* [SUPPLIED RECORDS]:

·····

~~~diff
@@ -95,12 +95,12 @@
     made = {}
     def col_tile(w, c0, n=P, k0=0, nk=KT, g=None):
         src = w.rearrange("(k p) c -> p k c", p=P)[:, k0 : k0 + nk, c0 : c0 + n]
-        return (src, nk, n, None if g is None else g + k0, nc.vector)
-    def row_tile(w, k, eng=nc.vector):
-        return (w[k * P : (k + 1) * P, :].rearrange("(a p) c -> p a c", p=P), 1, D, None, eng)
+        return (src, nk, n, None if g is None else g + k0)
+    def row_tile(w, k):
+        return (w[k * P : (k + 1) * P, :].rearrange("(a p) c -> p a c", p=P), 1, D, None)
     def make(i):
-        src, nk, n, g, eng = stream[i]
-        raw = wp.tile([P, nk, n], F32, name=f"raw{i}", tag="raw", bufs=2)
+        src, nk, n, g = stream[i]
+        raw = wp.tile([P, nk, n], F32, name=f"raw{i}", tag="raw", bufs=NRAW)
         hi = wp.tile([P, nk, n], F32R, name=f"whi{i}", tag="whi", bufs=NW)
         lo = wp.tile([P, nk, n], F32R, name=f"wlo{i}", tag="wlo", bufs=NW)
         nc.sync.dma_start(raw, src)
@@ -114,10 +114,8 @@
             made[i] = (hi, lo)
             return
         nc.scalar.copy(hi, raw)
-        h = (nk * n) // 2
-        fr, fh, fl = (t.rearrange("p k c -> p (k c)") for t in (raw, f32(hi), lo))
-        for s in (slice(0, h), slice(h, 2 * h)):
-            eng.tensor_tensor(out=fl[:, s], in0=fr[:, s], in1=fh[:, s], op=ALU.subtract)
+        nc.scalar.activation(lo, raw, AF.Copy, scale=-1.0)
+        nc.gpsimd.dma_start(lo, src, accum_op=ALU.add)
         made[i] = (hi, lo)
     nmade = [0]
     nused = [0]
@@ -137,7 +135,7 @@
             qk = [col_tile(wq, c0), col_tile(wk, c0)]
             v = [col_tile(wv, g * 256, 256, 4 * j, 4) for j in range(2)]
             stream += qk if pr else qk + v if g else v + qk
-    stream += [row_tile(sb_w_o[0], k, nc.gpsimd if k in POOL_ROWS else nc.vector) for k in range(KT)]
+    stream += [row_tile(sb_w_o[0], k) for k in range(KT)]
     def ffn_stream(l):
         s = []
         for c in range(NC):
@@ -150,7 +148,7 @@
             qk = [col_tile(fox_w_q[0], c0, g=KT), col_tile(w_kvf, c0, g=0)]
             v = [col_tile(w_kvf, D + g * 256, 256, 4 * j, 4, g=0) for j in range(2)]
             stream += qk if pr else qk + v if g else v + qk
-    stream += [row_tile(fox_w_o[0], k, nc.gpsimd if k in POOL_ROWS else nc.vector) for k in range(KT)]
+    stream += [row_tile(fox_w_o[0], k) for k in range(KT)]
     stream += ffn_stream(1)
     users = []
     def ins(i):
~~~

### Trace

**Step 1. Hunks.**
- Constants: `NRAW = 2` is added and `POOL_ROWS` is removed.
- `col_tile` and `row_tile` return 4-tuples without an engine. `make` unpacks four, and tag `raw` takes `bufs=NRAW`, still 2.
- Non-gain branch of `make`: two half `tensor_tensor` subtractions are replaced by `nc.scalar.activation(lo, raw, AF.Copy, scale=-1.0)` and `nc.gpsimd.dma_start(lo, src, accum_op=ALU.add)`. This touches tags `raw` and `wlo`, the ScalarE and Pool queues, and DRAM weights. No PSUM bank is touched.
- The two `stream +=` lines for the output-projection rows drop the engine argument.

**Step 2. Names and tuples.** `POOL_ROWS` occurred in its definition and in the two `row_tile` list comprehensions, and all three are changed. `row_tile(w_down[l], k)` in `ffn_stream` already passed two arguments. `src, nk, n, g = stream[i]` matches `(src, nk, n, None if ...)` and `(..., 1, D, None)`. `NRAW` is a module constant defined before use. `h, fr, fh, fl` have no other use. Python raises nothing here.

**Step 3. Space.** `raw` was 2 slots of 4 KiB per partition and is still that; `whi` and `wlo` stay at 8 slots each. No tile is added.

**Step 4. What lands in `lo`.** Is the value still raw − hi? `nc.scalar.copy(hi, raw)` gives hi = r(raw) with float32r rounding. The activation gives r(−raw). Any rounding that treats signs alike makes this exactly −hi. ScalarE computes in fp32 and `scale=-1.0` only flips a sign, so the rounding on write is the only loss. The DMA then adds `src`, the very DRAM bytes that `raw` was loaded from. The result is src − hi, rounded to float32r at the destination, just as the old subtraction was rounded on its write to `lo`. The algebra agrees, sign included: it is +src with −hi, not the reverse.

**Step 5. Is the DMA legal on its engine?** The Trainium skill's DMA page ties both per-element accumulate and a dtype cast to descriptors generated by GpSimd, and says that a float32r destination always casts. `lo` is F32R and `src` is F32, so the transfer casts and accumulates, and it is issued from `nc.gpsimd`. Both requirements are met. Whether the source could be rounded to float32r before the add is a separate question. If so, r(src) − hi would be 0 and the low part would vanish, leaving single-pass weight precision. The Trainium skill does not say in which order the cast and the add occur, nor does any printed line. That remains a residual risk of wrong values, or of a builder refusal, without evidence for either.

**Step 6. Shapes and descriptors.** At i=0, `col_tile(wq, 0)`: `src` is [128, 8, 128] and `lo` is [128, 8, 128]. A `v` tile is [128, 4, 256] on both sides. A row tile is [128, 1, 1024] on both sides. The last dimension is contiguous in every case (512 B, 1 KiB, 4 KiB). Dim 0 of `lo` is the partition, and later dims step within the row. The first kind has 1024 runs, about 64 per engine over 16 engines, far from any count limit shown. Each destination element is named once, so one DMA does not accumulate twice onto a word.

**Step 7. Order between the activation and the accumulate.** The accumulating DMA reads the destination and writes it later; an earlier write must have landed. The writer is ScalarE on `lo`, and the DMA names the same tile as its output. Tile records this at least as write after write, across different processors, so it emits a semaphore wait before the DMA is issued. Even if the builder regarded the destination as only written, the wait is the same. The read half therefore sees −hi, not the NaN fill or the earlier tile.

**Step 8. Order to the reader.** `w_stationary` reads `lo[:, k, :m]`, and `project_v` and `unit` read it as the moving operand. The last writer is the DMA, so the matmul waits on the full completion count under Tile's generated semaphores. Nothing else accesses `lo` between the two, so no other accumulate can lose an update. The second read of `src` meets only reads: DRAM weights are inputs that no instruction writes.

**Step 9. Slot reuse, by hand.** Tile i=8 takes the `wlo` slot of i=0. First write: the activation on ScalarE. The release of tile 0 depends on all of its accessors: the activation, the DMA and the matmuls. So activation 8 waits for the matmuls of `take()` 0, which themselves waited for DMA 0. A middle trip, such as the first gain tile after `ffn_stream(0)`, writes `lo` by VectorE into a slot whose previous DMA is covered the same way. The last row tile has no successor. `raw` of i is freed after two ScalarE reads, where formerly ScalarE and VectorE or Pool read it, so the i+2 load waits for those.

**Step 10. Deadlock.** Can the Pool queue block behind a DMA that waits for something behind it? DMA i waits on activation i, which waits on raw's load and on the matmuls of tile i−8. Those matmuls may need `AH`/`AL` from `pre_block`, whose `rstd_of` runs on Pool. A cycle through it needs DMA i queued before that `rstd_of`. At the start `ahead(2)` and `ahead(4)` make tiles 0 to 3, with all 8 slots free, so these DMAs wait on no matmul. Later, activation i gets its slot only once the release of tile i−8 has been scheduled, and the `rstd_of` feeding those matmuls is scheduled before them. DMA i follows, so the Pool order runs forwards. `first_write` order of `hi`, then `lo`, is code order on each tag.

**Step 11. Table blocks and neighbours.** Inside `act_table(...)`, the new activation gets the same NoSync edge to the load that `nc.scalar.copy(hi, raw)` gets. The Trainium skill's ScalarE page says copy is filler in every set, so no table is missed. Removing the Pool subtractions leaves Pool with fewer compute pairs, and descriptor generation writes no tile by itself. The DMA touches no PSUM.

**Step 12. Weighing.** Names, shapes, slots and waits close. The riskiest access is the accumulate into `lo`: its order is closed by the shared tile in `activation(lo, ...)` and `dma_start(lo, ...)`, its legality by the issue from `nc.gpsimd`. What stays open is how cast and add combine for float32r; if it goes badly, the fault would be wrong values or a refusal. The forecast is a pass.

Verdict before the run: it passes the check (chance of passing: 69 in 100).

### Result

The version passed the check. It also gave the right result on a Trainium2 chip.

·····

The lines from the one holding "Verdict before the" to the last line of the entries, both included: retype them exactly and give nothing else.

* [SOLUTION TO THIS TASK]:
Verdict before the run: it passes the check (chance of passing: 69 in 100).

### Result

The version passed the check. It also gave the right result on a Trainium2 chip.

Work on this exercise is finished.